[[ DATASET EXTRACT open ]]

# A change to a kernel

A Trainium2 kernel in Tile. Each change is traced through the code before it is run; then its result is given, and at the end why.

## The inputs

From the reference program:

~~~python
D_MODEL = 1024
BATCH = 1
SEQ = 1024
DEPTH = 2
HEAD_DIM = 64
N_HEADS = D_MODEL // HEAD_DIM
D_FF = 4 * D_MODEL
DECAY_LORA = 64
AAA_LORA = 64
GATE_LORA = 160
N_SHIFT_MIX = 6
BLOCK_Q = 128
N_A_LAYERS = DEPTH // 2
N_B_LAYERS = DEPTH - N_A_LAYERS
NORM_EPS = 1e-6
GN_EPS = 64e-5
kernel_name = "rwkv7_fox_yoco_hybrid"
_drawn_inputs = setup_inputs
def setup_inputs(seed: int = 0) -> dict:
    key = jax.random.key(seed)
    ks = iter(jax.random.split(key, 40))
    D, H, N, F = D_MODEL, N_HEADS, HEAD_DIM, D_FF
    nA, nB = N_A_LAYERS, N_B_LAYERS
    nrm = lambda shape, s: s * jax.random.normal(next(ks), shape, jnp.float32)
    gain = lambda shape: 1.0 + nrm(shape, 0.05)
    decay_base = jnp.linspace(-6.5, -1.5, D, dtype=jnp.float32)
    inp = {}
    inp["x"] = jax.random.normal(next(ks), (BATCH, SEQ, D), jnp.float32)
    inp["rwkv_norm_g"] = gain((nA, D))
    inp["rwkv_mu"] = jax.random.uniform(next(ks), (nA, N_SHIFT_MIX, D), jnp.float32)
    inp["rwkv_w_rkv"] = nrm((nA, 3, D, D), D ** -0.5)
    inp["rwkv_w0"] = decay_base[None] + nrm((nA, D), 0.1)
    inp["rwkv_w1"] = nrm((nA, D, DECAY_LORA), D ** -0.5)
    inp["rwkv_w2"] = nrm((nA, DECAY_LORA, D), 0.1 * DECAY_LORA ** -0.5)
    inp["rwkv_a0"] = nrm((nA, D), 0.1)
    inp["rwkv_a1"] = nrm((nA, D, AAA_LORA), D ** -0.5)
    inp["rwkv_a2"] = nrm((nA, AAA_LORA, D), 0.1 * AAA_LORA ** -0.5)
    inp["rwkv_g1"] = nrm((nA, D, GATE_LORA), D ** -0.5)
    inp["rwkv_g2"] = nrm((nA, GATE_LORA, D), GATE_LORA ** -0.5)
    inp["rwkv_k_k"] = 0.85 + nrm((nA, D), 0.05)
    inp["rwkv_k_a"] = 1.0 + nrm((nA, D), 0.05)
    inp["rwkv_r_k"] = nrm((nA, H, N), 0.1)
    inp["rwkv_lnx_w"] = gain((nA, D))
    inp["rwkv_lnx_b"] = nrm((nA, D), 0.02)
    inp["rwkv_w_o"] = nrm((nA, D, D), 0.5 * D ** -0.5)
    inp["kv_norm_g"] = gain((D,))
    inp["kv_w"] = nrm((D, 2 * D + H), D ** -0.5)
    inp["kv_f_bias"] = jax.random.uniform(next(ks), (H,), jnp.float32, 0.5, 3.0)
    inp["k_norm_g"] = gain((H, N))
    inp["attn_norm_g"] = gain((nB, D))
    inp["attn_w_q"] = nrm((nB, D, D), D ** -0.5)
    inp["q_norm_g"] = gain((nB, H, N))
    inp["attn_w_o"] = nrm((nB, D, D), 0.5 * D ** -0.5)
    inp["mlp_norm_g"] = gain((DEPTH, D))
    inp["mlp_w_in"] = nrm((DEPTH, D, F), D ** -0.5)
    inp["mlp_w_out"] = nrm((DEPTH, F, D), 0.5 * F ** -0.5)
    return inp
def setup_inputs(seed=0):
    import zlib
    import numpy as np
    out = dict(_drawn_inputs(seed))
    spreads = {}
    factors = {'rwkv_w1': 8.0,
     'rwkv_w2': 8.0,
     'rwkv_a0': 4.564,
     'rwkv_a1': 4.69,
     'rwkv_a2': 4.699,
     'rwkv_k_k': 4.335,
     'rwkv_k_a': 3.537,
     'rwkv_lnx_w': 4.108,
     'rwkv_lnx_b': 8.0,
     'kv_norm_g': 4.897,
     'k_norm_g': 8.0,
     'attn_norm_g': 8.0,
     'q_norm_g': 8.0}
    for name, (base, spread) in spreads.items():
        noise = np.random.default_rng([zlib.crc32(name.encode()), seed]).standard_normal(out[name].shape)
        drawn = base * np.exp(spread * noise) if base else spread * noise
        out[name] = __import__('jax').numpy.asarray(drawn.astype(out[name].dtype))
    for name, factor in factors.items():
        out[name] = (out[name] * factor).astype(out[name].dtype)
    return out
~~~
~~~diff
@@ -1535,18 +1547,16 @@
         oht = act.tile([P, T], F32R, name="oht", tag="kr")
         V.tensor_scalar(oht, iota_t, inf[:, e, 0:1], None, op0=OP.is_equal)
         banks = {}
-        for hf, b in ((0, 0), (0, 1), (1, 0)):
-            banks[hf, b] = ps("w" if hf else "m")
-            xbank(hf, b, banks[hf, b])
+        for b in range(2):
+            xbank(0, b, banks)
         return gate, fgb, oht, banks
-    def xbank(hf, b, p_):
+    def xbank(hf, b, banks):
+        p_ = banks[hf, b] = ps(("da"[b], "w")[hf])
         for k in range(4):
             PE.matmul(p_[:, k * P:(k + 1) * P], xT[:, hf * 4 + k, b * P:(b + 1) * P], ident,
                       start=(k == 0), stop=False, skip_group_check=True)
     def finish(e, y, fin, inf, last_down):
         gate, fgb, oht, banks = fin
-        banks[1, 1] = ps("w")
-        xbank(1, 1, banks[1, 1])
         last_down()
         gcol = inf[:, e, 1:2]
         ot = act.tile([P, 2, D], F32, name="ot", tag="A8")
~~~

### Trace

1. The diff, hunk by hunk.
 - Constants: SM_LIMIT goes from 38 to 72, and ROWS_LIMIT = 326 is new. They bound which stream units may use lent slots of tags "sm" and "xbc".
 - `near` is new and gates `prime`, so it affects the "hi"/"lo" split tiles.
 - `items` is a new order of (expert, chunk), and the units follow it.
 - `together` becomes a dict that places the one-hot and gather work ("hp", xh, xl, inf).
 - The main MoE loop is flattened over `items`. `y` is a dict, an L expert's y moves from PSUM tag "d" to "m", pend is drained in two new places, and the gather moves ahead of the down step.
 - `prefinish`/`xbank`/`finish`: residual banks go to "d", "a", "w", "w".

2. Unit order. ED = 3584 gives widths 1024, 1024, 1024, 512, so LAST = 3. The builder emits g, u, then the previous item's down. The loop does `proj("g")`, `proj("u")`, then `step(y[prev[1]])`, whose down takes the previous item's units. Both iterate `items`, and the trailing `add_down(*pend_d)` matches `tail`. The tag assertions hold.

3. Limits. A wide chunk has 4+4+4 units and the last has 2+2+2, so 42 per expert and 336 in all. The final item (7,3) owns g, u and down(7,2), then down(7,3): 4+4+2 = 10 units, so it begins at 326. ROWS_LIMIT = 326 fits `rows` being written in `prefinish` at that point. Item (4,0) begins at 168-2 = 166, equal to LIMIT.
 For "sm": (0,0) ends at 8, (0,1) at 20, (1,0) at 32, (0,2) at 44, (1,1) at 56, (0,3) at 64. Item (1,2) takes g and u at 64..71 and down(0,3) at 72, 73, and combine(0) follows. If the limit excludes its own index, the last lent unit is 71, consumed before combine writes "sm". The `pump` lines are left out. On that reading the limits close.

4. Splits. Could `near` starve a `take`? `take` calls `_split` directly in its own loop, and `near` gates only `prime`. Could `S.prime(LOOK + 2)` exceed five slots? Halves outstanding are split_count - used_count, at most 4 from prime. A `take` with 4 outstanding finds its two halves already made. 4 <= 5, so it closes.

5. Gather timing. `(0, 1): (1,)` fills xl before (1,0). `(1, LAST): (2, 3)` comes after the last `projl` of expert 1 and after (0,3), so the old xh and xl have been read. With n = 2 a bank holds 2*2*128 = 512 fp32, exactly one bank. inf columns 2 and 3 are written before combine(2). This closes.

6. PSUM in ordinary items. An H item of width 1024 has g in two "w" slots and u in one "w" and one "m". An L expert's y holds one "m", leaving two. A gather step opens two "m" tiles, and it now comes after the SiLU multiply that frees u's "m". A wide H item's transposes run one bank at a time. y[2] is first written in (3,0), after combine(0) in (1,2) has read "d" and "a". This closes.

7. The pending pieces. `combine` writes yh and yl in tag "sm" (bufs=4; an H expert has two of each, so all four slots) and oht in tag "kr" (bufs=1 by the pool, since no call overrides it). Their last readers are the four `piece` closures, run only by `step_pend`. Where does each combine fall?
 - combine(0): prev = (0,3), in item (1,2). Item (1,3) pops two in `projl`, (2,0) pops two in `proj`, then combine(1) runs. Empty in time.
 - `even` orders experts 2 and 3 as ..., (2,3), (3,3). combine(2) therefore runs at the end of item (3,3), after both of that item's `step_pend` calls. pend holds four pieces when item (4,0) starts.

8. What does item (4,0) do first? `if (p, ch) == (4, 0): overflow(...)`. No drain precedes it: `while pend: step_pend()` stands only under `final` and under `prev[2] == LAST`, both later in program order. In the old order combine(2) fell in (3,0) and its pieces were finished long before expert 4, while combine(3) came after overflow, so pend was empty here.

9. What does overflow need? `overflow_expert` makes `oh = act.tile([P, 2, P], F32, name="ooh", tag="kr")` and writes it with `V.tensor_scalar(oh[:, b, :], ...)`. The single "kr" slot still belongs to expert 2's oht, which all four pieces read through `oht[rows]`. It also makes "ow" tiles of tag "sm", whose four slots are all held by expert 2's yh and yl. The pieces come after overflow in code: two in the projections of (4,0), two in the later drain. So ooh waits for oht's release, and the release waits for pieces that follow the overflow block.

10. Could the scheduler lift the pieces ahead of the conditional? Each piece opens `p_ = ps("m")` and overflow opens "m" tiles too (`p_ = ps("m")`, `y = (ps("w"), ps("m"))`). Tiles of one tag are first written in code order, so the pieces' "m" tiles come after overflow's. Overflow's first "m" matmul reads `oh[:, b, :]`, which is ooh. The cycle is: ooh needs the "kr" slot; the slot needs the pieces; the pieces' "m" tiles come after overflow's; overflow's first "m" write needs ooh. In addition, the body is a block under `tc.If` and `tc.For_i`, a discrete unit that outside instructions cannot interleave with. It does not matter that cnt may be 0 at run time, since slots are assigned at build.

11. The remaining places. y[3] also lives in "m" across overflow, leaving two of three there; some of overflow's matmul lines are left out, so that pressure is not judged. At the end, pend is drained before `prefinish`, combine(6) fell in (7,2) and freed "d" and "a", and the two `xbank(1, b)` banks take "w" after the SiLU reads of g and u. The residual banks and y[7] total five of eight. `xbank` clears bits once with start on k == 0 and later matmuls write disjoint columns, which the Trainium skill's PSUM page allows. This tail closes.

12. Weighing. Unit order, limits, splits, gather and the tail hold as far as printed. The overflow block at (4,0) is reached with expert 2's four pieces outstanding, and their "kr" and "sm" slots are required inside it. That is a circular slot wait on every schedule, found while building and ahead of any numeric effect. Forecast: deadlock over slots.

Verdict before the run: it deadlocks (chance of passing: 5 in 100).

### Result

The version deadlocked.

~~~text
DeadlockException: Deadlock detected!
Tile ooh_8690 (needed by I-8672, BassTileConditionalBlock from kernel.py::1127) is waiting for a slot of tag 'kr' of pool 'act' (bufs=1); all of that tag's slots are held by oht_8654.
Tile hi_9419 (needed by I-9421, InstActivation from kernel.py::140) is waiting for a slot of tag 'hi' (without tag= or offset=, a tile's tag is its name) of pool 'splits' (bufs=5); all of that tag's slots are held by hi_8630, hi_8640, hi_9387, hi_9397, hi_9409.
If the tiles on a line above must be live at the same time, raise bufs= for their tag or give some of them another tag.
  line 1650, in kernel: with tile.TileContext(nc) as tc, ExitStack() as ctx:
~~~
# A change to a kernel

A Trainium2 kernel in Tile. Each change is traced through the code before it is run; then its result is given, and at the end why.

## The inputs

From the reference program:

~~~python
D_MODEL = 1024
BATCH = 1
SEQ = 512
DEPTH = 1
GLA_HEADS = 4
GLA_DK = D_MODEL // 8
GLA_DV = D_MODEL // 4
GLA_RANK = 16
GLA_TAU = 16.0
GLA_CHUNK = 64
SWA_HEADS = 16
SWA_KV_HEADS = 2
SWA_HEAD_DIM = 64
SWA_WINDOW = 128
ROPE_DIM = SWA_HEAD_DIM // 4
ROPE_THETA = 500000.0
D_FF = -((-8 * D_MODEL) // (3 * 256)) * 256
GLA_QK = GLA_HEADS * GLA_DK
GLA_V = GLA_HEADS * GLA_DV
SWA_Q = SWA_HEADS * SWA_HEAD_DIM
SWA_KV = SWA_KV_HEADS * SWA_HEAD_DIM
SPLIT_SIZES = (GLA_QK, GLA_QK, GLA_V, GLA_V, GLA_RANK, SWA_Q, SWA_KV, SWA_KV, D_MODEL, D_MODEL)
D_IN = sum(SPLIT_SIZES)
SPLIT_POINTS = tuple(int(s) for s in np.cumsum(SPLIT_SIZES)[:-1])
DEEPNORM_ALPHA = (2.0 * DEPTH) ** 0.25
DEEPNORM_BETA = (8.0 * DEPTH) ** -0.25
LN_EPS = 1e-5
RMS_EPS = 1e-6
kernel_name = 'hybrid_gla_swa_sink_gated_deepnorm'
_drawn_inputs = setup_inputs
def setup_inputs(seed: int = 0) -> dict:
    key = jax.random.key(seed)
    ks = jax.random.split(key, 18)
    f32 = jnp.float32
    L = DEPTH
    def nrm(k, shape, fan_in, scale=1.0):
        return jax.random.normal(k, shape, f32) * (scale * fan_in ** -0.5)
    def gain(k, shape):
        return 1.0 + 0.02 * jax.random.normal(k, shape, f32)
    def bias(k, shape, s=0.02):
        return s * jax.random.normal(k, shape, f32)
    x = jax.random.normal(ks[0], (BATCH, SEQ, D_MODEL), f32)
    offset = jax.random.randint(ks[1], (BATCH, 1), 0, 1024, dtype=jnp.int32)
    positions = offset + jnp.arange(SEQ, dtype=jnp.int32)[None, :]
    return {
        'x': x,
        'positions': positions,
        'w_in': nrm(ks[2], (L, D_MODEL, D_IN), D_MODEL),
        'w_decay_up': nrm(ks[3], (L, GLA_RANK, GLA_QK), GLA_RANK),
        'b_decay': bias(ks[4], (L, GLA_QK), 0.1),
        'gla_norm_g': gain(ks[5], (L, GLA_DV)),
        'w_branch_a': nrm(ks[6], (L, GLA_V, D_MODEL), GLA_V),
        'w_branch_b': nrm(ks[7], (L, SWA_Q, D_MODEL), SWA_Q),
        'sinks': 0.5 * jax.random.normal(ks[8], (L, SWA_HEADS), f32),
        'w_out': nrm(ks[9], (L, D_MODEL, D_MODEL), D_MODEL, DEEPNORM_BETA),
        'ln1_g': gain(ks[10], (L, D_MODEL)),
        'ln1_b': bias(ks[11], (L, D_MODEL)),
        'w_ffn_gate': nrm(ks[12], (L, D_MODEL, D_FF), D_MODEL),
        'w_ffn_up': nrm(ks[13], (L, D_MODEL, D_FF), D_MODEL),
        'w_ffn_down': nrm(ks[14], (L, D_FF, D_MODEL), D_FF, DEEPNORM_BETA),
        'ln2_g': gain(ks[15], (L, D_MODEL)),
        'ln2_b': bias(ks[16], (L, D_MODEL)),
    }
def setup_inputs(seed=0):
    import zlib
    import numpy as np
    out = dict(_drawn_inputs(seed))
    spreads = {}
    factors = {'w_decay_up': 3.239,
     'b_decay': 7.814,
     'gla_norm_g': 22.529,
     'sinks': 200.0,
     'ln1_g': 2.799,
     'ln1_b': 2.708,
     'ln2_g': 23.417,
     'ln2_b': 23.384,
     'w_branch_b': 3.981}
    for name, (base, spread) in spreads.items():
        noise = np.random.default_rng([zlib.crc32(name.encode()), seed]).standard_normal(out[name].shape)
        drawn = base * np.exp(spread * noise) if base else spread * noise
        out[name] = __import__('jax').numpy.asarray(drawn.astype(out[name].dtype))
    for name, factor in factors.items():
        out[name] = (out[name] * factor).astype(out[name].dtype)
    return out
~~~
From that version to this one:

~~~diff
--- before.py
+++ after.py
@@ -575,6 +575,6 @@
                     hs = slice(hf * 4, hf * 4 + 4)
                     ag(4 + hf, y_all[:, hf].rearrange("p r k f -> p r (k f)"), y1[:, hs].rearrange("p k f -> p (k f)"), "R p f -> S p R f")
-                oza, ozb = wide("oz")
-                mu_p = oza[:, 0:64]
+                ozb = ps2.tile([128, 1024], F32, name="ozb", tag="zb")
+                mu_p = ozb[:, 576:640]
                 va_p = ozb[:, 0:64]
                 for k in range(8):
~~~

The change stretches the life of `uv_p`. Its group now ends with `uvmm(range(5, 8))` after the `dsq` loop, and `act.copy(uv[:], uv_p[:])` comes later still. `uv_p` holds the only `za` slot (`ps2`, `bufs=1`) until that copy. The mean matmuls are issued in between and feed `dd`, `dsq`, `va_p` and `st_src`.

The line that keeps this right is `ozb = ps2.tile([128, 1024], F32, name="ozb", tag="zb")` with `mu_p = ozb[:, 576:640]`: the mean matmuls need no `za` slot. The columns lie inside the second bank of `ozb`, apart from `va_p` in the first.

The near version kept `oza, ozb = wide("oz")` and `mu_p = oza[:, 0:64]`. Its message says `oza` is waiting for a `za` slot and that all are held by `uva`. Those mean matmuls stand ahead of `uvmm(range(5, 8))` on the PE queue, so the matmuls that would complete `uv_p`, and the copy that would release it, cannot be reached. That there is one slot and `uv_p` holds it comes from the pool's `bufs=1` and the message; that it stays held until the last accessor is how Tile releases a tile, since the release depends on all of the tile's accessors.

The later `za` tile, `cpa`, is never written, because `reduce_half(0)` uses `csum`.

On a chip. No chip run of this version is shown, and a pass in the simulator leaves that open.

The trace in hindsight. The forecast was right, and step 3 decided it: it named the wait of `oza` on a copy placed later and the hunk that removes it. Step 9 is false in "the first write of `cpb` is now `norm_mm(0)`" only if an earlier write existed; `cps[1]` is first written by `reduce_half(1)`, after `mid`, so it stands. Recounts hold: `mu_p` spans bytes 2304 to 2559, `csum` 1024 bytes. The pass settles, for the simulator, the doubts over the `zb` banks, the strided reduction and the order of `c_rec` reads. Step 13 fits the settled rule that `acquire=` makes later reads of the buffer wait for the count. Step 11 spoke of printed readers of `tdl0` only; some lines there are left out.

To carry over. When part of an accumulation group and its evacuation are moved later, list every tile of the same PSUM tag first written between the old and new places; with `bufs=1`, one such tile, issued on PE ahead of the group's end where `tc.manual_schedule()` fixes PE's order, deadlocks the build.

[[ DATASET EXTRACT closed ]]

PROBLEM: Scan the lines above for the word "prev" and copy every one where it occurs.

SOLUTION TO THIS TASK:
2. Unit order. ED = 3584 gives widths 1024, 1024, 1024, 512, so LAST = 3. The builder emits g, u, then the previous item's down. The loop does `proj("g")`, `proj("u")`, then `step(y[prev[1]])`, whose down takes the previous item's units. Both iterate `items`, and the trailing `add_down(*pend_d)` matches `tail`. The tag assertions hold.
 - combine(0): prev = (0,3), in item (1,2). Item (1,3) pops two in `projl`, (2,0) pops two in `proj`, then combine(1) runs. Empty in time.
8. What does item (4,0) do first? `if (p, ch) == (4, 0): overflow(...)`. No drain precedes it: `while pend: step_pend()` stands only under `final` and under `prev[2] == LAST`, both later in program order. In the old order combine(2) fell in (3,0) and its pieces were finished long before expert 4, while combine(3) came after overflow, so pend was empty here.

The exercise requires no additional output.